── Excerpted data
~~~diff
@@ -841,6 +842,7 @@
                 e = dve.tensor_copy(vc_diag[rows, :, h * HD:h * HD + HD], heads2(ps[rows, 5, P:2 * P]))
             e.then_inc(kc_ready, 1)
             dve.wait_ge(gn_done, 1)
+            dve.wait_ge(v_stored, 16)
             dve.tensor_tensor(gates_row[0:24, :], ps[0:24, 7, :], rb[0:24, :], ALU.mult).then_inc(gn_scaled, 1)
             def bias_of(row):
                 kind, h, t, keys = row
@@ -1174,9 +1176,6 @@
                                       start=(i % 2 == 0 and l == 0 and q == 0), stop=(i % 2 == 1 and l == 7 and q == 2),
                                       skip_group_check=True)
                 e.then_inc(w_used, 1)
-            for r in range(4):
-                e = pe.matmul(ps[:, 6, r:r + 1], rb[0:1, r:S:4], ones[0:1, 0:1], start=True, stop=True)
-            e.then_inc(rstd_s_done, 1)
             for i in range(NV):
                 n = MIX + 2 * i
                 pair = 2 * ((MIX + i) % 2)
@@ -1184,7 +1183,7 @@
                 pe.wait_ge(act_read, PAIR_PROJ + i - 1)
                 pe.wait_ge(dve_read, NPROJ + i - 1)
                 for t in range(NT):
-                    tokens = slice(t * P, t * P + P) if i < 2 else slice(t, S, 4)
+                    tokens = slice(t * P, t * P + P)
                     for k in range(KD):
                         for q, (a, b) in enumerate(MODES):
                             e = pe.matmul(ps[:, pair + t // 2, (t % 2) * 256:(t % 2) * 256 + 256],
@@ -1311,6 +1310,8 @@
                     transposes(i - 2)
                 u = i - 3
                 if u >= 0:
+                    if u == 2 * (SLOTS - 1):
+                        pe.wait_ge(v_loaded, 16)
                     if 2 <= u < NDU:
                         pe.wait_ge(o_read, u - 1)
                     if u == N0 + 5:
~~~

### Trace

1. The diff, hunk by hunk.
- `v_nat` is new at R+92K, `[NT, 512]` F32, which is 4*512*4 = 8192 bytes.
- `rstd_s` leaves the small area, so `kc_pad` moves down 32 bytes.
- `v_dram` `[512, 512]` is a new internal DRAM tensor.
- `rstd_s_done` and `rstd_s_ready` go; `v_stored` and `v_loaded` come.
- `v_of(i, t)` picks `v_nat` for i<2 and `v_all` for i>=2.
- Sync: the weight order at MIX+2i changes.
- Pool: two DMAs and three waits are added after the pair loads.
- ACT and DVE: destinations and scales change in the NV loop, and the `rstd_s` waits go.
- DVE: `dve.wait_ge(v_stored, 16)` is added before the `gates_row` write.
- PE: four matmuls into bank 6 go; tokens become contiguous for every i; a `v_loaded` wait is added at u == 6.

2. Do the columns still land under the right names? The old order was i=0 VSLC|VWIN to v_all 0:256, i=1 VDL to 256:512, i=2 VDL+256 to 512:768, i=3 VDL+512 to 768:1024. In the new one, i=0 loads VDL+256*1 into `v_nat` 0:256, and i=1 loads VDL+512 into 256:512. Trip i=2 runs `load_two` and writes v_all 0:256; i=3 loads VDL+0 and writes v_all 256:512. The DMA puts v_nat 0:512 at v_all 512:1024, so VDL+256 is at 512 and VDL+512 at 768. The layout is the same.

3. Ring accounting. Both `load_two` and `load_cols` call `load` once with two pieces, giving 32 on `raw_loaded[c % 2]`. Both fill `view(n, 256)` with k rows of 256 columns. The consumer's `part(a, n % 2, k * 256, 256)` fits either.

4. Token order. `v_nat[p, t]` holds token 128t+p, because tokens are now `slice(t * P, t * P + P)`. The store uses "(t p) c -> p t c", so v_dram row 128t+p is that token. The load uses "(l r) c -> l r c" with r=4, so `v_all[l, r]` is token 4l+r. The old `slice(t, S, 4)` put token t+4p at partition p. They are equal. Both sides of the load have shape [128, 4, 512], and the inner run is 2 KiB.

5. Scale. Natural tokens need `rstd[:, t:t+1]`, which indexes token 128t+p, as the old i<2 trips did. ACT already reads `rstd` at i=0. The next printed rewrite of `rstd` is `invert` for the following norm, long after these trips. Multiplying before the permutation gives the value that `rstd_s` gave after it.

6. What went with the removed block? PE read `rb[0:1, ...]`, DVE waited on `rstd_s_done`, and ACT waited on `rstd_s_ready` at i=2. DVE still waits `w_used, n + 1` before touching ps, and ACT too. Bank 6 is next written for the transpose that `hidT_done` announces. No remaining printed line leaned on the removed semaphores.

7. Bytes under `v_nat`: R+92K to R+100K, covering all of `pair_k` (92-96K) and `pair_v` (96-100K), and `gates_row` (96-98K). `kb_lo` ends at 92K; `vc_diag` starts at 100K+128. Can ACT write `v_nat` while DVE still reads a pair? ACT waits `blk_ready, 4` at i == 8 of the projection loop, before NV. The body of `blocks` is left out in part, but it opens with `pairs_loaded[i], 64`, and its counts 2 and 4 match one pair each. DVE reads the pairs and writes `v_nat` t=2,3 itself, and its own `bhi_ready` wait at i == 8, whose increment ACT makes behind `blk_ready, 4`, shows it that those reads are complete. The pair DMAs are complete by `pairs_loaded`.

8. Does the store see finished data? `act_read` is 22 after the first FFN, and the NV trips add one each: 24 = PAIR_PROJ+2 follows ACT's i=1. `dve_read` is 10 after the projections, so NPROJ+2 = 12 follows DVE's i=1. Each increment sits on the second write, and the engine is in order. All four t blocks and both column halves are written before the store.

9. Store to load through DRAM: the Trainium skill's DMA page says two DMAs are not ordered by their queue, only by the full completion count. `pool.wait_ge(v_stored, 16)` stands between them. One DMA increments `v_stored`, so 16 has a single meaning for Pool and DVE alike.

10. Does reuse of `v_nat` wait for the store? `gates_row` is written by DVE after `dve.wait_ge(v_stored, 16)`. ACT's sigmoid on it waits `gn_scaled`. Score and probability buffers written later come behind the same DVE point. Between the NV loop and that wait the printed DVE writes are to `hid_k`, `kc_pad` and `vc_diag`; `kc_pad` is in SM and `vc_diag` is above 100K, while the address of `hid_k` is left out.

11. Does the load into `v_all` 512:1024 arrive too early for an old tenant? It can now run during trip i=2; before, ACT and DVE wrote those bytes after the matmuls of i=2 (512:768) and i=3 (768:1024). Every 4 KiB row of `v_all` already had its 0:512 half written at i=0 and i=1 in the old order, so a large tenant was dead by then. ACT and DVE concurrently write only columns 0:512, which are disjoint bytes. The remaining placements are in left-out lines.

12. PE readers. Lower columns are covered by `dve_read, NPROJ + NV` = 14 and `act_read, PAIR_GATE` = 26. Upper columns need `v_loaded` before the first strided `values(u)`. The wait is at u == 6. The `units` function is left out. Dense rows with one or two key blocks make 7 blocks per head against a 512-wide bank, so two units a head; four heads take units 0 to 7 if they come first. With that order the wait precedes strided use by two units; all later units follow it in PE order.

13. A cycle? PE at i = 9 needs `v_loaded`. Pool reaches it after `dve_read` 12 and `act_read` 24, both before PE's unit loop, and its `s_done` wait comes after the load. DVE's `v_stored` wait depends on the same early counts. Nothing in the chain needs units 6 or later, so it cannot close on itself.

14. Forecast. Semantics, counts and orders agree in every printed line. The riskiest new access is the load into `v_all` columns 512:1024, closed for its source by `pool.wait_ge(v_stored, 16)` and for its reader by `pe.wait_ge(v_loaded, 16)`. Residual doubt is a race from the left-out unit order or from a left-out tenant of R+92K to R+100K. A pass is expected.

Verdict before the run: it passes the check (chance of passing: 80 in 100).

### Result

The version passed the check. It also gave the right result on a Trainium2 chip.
────
Give back exactly the lines that run from the line with "Verdict before the" through the close of the material, counting both ends, and nothing more.

Verdict before the run: it passes the check (chance of passing: 80 in 100).

### Result

The version passed the check. It also gave the right result on a Trainium2 chip.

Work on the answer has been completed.